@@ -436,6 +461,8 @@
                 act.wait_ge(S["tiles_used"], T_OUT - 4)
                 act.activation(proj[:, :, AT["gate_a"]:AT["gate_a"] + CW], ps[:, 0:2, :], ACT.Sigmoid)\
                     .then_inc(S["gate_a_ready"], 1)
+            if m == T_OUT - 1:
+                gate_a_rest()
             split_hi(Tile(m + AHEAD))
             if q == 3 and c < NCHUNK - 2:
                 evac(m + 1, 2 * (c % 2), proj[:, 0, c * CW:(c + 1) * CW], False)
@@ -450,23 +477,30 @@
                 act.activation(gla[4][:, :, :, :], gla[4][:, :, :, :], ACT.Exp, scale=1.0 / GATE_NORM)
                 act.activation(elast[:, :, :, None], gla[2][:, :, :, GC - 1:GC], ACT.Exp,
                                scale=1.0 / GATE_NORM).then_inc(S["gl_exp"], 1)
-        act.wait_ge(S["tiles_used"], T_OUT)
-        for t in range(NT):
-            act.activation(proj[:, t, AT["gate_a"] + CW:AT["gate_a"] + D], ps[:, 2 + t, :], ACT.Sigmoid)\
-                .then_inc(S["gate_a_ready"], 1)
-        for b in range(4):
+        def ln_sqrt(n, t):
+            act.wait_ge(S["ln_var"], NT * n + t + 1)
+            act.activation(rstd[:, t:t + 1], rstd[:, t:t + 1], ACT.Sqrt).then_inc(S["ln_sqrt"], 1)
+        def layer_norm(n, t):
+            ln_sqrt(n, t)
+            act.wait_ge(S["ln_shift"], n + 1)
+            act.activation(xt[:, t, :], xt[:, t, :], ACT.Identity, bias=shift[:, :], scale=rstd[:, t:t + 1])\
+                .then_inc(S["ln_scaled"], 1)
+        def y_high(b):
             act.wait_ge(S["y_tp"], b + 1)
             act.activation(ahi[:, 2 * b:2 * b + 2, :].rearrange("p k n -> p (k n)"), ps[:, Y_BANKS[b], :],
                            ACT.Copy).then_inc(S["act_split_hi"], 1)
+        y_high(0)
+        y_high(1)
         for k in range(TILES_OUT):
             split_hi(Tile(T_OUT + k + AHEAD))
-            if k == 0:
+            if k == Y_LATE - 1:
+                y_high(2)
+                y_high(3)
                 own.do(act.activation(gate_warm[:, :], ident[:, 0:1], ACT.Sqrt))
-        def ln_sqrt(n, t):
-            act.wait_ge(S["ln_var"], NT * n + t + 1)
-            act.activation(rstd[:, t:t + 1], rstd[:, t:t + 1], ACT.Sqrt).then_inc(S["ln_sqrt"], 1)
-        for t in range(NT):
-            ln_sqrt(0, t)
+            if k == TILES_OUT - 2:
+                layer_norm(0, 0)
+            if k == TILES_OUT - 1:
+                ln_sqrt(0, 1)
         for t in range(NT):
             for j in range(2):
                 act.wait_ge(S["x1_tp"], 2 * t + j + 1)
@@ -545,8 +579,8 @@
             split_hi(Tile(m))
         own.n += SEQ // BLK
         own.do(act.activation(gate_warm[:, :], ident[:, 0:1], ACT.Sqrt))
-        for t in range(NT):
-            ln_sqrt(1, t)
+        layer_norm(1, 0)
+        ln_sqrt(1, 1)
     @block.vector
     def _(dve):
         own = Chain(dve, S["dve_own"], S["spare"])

··········

# Required work
Write out every line in the data that holds the string "AHEAD".

# Task output
             split_hi(Tile(m + AHEAD))
             split_hi(Tile(T_OUT + k + AHEAD))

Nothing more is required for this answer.